Saved data entries
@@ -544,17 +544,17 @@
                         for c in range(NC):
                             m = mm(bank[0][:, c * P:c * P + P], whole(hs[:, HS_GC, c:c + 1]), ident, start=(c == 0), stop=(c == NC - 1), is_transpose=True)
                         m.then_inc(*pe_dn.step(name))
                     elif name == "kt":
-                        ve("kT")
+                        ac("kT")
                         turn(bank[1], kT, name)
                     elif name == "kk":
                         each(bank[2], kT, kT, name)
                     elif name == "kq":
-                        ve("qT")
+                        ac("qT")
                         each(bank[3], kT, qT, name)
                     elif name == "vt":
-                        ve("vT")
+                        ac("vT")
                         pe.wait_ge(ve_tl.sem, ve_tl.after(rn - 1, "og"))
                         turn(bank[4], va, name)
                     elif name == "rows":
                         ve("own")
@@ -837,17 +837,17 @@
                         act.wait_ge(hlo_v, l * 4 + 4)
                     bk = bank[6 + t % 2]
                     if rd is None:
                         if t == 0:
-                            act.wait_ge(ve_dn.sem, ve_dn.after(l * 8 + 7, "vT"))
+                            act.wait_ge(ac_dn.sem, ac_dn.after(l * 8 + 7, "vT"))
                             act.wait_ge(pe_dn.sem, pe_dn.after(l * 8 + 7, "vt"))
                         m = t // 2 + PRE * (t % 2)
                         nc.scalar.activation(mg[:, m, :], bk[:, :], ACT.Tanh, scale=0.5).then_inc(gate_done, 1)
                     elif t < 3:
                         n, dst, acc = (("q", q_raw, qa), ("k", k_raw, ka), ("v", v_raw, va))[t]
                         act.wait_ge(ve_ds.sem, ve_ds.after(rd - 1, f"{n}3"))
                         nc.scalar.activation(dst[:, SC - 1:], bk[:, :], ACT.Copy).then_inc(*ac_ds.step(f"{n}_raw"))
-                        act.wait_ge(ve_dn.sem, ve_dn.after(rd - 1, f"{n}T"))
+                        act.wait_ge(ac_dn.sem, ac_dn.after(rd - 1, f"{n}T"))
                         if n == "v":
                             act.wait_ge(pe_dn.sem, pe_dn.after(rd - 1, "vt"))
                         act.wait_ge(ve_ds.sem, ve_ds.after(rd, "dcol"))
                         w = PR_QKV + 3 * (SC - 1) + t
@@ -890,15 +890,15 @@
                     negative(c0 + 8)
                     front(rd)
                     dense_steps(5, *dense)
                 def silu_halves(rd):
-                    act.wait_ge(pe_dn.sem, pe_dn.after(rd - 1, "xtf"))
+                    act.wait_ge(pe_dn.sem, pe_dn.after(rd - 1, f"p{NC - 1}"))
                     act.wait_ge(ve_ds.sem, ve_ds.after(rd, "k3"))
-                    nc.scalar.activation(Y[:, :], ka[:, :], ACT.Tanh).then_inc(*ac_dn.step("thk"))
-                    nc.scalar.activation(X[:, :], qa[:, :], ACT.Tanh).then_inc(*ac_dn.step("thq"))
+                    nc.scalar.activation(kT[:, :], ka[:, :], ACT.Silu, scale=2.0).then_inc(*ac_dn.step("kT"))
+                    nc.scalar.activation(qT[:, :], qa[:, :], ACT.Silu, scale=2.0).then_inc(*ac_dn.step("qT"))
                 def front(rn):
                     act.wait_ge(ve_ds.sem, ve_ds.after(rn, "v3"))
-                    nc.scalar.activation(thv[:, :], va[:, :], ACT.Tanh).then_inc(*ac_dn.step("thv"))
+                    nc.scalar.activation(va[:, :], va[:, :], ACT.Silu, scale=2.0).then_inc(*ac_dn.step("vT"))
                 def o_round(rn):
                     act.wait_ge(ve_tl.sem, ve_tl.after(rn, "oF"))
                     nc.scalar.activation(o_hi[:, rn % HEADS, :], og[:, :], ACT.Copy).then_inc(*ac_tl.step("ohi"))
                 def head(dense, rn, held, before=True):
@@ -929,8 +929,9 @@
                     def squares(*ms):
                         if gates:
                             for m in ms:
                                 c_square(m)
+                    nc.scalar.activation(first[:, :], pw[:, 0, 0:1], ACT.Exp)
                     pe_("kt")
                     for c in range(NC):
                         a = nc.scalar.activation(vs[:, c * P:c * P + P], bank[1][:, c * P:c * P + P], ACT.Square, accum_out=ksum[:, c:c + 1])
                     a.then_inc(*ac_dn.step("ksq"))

---

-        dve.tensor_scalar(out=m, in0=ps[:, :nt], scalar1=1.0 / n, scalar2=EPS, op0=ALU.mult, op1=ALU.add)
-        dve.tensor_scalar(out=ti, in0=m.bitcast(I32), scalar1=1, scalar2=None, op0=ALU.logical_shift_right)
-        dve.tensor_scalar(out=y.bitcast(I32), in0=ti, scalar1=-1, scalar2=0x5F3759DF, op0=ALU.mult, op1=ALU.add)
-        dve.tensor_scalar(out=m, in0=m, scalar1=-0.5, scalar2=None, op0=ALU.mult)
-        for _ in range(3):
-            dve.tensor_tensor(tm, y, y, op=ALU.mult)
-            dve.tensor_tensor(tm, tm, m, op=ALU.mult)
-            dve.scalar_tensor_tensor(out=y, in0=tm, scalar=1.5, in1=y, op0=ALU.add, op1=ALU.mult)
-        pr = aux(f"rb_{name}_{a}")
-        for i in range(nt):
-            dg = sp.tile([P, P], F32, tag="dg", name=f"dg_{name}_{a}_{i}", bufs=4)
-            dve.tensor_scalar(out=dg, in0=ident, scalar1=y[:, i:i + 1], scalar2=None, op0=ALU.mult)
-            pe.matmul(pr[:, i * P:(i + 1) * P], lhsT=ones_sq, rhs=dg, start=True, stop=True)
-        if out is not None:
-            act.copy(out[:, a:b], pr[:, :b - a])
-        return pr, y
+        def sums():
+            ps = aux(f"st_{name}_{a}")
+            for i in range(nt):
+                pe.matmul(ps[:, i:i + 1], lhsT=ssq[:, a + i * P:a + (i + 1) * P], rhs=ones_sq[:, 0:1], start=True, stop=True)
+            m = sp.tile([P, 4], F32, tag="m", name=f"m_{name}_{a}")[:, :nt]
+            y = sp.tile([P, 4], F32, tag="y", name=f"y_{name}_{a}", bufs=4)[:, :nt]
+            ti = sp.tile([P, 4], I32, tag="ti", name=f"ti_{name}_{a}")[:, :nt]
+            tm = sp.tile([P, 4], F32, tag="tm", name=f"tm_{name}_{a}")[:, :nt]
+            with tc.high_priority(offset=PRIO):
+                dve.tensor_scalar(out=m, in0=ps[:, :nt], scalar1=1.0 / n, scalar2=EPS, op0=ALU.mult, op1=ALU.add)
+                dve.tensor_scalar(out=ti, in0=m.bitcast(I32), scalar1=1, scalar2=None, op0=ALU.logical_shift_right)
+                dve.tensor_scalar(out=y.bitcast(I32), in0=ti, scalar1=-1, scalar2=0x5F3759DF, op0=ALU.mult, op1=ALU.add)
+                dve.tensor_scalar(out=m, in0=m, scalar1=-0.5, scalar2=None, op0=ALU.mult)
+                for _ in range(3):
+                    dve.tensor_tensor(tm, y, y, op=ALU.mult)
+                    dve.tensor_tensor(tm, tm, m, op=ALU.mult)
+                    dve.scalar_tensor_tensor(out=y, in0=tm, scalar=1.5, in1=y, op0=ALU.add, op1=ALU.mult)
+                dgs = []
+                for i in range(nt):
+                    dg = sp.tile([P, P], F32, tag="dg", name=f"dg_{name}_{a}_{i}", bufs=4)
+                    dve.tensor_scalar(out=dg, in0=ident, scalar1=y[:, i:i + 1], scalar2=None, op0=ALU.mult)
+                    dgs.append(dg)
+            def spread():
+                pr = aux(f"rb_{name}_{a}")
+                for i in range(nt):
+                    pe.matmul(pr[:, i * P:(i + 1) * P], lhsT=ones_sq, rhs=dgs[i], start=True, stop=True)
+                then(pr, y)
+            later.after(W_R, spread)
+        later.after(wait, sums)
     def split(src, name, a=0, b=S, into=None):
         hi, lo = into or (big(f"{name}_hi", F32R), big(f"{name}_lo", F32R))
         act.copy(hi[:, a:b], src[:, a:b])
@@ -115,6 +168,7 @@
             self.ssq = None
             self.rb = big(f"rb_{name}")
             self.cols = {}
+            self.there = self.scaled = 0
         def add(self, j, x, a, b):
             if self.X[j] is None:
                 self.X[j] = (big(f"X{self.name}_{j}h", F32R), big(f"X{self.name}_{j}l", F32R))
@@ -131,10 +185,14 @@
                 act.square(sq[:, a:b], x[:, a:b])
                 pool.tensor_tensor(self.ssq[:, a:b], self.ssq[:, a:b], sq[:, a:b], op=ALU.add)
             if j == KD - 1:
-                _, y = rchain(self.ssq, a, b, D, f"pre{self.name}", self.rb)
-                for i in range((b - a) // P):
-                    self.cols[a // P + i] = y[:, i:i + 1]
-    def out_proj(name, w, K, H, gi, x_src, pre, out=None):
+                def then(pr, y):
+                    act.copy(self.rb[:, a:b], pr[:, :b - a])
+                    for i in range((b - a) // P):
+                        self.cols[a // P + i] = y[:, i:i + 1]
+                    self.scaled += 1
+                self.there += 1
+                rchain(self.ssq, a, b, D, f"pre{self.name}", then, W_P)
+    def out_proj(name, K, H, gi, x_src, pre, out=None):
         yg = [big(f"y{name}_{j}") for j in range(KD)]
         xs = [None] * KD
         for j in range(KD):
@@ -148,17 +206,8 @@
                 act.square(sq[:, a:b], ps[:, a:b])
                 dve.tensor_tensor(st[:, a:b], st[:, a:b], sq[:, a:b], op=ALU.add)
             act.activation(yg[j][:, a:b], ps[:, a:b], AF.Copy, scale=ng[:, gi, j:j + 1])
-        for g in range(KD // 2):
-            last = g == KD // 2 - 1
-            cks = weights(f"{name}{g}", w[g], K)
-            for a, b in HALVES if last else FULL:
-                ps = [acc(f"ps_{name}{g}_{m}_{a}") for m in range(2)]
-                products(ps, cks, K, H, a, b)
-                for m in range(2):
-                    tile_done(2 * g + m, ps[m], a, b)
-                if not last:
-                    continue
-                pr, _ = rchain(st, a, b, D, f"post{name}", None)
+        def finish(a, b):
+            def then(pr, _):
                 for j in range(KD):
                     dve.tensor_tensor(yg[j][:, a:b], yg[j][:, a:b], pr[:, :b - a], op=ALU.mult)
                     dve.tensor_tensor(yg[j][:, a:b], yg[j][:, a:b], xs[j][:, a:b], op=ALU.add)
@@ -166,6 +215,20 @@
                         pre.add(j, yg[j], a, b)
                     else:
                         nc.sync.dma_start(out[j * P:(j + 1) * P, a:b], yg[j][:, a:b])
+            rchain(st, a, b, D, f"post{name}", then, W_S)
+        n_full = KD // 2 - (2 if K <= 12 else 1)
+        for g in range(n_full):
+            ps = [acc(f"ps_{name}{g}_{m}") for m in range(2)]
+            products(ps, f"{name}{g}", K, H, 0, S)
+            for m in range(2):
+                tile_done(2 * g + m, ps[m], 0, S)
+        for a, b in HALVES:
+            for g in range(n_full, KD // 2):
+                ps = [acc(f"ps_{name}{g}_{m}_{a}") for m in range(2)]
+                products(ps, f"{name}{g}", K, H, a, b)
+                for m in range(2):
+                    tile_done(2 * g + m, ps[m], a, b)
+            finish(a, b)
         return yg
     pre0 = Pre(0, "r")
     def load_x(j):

_ACTIVITY:_
Please find each line in the records above that holds the word "last", and copy it.

_YOUR SOLUTION:_
-            last = g == KD // 2 - 1
-            for a, b in HALVES if last else FULL:
-                if not last:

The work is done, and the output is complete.